__REQUIREMENT__
From the line with "8. Base counts." to the line with "11. Middle trip", retype every line exactly, including those two, and leave out the rest of the data below.

__EXCERPTED RECORDS__
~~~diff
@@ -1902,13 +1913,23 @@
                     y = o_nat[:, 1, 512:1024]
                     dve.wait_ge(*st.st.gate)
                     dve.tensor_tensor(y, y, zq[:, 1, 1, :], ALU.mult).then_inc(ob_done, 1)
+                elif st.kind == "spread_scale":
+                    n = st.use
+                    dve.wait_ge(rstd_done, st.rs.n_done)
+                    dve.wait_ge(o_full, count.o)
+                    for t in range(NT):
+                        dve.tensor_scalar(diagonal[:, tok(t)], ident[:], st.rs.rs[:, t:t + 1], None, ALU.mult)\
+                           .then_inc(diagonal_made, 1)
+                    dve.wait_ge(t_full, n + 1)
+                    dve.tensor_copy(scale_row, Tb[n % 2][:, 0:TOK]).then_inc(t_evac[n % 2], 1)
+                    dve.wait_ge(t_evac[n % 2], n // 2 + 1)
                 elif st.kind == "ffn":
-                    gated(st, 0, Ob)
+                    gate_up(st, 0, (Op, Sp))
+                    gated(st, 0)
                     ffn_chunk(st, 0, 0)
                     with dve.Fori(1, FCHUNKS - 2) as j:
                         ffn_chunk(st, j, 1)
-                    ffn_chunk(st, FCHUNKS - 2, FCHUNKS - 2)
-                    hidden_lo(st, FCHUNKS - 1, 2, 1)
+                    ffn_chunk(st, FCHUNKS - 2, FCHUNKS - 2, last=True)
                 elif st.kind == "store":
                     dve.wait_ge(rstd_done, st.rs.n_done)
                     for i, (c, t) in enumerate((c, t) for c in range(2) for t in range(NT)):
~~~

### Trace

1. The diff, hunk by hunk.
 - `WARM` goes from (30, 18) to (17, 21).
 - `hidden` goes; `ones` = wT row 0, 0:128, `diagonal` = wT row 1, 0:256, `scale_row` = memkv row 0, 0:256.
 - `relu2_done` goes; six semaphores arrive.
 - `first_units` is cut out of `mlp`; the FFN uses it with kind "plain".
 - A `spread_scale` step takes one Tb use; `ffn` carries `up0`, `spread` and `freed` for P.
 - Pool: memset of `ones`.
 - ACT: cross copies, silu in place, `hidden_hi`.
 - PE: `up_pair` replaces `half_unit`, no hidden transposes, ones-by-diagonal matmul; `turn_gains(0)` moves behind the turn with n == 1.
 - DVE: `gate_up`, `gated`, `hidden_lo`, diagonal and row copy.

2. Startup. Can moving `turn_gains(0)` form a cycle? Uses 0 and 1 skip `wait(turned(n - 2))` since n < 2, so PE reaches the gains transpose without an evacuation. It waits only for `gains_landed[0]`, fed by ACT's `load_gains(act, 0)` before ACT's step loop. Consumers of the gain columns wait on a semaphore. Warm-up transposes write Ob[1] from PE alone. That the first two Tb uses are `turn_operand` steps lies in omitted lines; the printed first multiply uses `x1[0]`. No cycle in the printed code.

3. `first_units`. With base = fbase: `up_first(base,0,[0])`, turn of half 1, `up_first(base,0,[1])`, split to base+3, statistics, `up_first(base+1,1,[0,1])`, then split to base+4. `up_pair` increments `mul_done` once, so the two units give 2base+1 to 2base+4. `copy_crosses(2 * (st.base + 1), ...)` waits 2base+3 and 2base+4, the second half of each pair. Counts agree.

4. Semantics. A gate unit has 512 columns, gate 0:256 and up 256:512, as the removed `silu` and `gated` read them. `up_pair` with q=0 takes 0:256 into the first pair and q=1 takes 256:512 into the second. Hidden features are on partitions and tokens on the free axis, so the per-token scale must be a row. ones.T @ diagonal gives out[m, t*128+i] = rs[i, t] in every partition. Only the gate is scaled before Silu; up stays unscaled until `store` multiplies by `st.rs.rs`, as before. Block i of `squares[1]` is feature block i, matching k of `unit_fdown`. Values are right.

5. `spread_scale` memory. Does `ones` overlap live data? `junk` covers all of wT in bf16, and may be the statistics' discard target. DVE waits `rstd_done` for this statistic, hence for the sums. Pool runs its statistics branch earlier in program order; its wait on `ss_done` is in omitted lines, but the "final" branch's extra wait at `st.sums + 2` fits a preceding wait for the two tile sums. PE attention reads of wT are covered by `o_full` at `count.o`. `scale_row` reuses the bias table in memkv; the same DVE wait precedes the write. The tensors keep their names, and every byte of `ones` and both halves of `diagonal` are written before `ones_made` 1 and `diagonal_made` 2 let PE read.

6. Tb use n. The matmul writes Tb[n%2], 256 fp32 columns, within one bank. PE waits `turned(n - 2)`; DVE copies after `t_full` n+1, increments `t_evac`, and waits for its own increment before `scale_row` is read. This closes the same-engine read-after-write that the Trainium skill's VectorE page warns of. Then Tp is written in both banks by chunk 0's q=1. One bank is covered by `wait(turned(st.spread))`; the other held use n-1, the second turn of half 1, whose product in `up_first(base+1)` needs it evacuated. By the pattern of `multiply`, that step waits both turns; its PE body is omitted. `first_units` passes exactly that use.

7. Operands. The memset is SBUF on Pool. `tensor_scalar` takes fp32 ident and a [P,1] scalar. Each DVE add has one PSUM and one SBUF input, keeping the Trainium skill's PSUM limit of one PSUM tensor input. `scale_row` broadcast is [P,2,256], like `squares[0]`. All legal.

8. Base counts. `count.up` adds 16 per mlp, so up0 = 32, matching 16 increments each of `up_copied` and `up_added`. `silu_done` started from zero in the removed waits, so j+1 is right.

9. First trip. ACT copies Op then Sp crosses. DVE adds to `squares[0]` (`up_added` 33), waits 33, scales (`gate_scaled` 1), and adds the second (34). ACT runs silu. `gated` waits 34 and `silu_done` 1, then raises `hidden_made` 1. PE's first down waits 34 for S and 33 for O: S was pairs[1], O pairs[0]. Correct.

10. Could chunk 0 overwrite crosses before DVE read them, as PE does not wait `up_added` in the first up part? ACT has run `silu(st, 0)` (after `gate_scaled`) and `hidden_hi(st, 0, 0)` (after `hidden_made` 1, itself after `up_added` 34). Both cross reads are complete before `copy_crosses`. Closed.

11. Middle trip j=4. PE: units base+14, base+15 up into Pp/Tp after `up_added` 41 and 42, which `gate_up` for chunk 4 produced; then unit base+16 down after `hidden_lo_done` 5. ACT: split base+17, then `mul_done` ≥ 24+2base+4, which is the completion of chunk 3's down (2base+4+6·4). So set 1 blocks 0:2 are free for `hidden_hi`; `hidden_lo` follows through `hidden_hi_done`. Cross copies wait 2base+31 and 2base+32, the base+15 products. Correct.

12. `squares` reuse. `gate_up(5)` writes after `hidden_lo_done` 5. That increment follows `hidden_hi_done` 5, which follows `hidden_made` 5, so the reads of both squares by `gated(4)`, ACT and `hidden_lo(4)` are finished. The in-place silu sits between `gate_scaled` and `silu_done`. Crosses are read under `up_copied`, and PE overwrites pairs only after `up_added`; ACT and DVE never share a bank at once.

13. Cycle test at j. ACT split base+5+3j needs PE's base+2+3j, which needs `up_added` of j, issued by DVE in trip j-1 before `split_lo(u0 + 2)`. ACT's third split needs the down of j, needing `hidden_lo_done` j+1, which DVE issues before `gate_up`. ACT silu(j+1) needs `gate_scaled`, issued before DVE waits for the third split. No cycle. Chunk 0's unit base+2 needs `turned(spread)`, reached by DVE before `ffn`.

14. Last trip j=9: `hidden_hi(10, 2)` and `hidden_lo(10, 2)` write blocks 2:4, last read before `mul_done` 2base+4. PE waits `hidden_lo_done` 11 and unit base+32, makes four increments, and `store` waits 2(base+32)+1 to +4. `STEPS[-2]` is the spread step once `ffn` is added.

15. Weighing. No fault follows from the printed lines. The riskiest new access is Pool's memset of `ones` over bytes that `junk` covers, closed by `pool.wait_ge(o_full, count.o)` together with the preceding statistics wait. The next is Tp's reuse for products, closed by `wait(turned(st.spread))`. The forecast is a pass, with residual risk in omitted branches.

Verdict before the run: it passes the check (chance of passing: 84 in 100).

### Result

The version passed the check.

__SOLUTION__
8. Base counts. `count.up` adds 16 per mlp, so up0 = 32, matching 16 increments each of `up_copied` and `up_added`. `silu_done` started from zero in the removed waits, so j+1 is right.

9. First trip. ACT copies Op then Sp crosses. DVE adds to `squares[0]` (`up_added` 33), waits 33, scales (`gate_scaled` 1), and adds the second (34). ACT runs silu. `gated` waits 34 and `silu_done` 1, then raises `hidden_made` 1. PE's first down waits 34 for S and 33 for O: S was pairs[1], O pairs[0]. Correct.

10. Could chunk 0 overwrite crosses before DVE read them, as PE does not wait `up_added` in the first up part? ACT has run `silu(st, 0)` (after `gate_scaled`) and `hidden_hi(st, 0, 0)` (after `hidden_made` 1, itself after `up_added` 34). Both cross reads are complete before `copy_crosses`. Closed.

11. Middle trip j=4. PE: units base+14, base+15 up into Pp/Tp after `up_added` 41 and 42, which `gate_up` for chunk 4 produced; then unit base+16 down after `hidden_lo_done` 5. ACT: split base+17, then `mul_done` ≥ 24+2base+4, which is the completion of chunk 3's down (2base+4+6·4). So set 1 blocks 0:2 are free for `hidden_hi`; `hidden_lo` follows through `hidden_hi_done`. Cross copies wait 2base+31 and 2base+32, the base+15 products. Correct.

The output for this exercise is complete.